*About this exercise*:
Restate the full set of records exactly, word for word.

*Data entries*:
────────
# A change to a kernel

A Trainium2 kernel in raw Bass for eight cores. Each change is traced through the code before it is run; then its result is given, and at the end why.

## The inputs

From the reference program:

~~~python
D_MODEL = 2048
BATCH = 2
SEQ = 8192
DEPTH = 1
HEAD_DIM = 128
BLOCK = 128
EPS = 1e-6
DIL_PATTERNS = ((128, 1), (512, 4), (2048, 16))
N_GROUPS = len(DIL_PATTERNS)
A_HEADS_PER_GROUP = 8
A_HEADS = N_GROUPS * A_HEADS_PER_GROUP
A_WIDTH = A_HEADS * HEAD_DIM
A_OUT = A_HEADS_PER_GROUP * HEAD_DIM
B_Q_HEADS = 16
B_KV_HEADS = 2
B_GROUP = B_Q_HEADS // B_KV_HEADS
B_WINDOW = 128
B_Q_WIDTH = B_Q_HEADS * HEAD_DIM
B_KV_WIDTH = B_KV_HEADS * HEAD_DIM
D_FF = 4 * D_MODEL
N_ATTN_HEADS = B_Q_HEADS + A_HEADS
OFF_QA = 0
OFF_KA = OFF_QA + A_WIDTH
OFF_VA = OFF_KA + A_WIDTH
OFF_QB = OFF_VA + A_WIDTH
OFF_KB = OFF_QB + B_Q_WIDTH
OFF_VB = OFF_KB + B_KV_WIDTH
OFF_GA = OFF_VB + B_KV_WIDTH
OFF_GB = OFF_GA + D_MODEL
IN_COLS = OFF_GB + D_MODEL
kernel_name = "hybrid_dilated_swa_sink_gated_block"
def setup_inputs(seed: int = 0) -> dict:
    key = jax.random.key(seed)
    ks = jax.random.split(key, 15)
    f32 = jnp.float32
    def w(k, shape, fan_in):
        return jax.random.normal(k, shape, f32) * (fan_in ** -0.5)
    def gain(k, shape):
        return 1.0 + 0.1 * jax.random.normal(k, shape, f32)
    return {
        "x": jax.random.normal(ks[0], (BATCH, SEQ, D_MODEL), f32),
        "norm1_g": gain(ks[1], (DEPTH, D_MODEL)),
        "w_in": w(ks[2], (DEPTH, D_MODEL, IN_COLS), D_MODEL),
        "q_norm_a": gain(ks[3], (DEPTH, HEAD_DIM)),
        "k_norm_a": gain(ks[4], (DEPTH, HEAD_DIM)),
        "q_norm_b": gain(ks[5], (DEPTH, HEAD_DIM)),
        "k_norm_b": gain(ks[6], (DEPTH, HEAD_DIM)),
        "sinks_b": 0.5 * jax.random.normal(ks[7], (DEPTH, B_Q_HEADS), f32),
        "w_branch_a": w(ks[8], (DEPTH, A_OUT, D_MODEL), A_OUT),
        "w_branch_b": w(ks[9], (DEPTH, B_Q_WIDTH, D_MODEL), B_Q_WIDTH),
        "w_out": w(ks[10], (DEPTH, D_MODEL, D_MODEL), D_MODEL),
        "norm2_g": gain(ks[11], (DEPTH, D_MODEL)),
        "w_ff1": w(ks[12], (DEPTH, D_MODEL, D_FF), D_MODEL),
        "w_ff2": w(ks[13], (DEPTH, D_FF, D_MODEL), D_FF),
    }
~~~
────────
*Task result*:
# A change to a kernel

A Trainium2 kernel in raw Bass for eight cores. Each change is traced through the code before it is run; then its result is given, and at the end why.

## The inputs

From the reference program:

~~~python
D_MODEL = 2048
BATCH = 2
SEQ = 8192
DEPTH = 1
HEAD_DIM = 128
BLOCK = 128
EPS = 1e-6
DIL_PATTERNS = ((128, 1), (512, 4), (2048, 16))
N_GROUPS = len(DIL_PATTERNS)
A_HEADS_PER_GROUP = 8
A_HEADS = N_GROUPS * A_HEADS_PER_GROUP
A_WIDTH = A_HEADS * HEAD_DIM
A_OUT = A_HEADS_PER_GROUP * HEAD_DIM
B_Q_HEADS = 16
B_KV_HEADS = 2
B_GROUP = B_Q_HEADS // B_KV_HEADS
B_WINDOW = 128
B_Q_WIDTH = B_Q_HEADS * HEAD_DIM
B_KV_WIDTH = B_KV_HEADS * HEAD_DIM
D_FF = 4 * D_MODEL
N_ATTN_HEADS = B_Q_HEADS + A_HEADS
OFF_QA = 0
OFF_KA = OFF_QA + A_WIDTH
OFF_VA = OFF_KA + A_WIDTH
OFF_QB = OFF_VA + A_WIDTH
OFF_KB = OFF_QB + B_Q_WIDTH
OFF_VB = OFF_KB + B_KV_WIDTH
OFF_GA = OFF_VB + B_KV_WIDTH
OFF_GB = OFF_GA + D_MODEL
IN_COLS = OFF_GB + D_MODEL
kernel_name = "hybrid_dilated_swa_sink_gated_block"
def setup_inputs(seed: int = 0) -> dict:
    key = jax.random.key(seed)
    ks = jax.random.split(key, 15)
    f32 = jnp.float32
    def w(k, shape, fan_in):
        return jax.random.normal(k, shape, f32) * (fan_in ** -0.5)
    def gain(k, shape):
        return 1.0 + 0.1 * jax.random.normal(k, shape, f32)
    return {
        "x": jax.random.normal(ks[0], (BATCH, SEQ, D_MODEL), f32),
        "norm1_g": gain(ks[1], (DEPTH, D_MODEL)),
        "w_in": w(ks[2], (DEPTH, D_MODEL, IN_COLS), D_MODEL),
        "q_norm_a": gain(ks[3], (DEPTH, HEAD_DIM)),
        "k_norm_a": gain(ks[4], (DEPTH, HEAD_DIM)),
        "q_norm_b": gain(ks[5], (DEPTH, HEAD_DIM)),
        "k_norm_b": gain(ks[6], (DEPTH, HEAD_DIM)),
        "sinks_b": 0.5 * jax.random.normal(ks[7], (DEPTH, B_Q_HEADS), f32),
        "w_branch_a": w(ks[8], (DEPTH, A_OUT, D_MODEL), A_OUT),
        "w_branch_b": w(ks[9], (DEPTH, B_Q_WIDTH, D_MODEL), B_Q_WIDTH),
        "w_out": w(ks[10], (DEPTH, D_MODEL, D_MODEL), D_MODEL),
        "norm2_g": gain(ks[11], (DEPTH, D_MODEL)),
        "w_ff1": w(ks[12], (DEPTH, D_MODEL, D_FF), D_MODEL),
        "w_ff2": w(ks[13], (DEPTH, D_FF, D_MODEL), D_FF),
    }
~~~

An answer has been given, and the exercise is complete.